------ Data for the task ------

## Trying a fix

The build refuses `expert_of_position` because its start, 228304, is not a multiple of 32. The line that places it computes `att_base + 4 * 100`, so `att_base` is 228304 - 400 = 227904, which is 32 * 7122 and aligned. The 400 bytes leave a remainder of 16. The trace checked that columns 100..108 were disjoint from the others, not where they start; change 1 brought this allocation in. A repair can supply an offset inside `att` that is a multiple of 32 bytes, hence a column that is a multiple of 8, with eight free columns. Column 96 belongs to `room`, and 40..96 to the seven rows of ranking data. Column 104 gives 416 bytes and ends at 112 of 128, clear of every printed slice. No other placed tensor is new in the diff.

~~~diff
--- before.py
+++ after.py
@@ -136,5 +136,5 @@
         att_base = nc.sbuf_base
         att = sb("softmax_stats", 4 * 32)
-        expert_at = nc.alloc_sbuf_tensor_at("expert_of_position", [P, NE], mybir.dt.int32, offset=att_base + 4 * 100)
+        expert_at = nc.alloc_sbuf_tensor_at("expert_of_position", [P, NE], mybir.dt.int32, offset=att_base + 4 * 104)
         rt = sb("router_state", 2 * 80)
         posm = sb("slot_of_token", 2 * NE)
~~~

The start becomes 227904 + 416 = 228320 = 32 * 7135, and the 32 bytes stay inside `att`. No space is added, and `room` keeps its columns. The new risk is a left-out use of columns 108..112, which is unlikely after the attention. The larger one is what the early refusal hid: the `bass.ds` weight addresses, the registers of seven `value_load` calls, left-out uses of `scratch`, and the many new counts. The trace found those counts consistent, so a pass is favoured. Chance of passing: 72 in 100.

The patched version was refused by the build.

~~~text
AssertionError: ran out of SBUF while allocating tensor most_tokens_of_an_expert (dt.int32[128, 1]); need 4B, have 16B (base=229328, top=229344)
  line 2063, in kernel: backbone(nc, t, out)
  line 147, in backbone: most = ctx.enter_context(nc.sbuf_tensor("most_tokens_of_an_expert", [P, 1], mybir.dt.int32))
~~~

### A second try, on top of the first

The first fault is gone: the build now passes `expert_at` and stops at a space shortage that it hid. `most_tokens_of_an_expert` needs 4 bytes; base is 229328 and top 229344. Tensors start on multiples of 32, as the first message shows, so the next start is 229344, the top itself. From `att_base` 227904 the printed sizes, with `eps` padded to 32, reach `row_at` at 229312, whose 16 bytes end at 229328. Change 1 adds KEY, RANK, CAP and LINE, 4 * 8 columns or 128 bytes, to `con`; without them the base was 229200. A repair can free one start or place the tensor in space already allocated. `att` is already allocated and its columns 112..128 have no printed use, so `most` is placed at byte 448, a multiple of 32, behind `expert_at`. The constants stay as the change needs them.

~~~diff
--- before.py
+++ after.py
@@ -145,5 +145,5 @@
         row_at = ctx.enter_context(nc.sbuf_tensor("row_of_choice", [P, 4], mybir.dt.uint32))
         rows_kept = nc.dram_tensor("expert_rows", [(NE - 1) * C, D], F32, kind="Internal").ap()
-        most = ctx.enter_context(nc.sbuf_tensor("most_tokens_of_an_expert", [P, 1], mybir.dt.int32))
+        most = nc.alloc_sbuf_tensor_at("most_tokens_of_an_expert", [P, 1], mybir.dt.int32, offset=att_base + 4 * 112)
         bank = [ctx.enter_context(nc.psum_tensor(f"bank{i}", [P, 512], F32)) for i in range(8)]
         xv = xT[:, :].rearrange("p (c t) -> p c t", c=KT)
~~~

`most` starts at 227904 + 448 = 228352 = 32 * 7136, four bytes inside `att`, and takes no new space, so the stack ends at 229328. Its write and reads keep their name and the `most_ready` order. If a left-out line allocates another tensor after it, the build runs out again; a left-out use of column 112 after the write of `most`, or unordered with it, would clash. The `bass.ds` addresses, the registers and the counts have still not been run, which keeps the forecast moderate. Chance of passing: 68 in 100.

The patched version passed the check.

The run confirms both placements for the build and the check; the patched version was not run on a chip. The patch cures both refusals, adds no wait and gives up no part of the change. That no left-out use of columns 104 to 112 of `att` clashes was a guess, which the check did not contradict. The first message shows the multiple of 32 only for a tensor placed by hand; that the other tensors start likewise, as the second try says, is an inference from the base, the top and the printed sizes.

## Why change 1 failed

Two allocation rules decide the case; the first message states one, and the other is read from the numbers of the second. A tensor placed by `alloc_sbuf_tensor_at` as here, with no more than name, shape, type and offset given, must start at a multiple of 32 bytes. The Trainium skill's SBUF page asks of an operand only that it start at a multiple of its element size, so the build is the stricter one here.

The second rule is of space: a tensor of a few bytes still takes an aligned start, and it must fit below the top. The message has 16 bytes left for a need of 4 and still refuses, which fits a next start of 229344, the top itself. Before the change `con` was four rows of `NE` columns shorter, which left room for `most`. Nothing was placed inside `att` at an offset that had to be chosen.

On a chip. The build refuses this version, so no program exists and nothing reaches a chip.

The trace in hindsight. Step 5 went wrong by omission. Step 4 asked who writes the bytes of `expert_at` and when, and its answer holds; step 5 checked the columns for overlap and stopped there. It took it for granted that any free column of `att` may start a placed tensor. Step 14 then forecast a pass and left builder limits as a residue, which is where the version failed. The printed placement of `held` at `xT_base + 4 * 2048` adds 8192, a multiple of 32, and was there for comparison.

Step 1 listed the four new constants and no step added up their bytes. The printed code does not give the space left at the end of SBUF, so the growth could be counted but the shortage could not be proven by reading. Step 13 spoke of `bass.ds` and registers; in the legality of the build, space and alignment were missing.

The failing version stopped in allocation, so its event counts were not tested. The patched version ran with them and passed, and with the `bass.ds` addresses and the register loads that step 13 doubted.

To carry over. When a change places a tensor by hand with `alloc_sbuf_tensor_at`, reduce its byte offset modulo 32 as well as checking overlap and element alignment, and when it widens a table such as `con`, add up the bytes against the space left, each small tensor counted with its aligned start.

------

#### Exercise objective:
Above are records; repeat only the lines starting at the line with "line 2063, in kernel: backbone(nc, t, out)" and ending at the line with "### A second try, on top of the first", exactly as they appear, both included.

#### Answer section:
  line 2063, in kernel: backbone(nc, t, out)
  line 147, in backbone: most = ctx.enter_context(nc.sbuf_tensor("most_tokens_of_an_expert", [P, 1], mybir.dt.int32))
~~~

### A second try, on top of the first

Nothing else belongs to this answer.